The task:
When a line below contains the word "branch", it counts toward the total; give that total and nothing besides.

Dataset content:

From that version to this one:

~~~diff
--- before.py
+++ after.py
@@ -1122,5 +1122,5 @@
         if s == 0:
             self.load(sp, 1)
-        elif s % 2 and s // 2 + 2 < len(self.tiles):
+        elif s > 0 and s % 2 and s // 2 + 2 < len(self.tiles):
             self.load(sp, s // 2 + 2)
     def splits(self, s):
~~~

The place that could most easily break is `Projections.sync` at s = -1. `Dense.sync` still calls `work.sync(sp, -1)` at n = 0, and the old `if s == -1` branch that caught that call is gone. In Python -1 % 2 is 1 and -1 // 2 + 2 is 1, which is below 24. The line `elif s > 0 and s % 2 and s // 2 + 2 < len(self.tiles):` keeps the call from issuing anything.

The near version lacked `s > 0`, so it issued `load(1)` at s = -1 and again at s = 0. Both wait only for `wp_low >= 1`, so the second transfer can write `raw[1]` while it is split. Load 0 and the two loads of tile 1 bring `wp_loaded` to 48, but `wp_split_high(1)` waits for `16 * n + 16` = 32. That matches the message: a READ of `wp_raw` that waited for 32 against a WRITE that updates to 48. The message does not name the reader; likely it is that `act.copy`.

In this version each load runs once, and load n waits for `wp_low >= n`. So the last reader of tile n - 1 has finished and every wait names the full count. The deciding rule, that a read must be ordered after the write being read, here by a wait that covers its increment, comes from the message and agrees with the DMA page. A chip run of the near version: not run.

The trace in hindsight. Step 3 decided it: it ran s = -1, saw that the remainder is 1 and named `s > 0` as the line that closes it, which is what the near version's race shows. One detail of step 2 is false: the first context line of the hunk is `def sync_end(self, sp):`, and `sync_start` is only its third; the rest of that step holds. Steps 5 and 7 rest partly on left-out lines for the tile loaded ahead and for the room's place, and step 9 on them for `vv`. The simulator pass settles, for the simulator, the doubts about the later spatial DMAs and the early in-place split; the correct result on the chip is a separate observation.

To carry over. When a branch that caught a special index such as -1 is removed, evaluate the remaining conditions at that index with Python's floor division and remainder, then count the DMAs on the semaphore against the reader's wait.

Exercise output:
2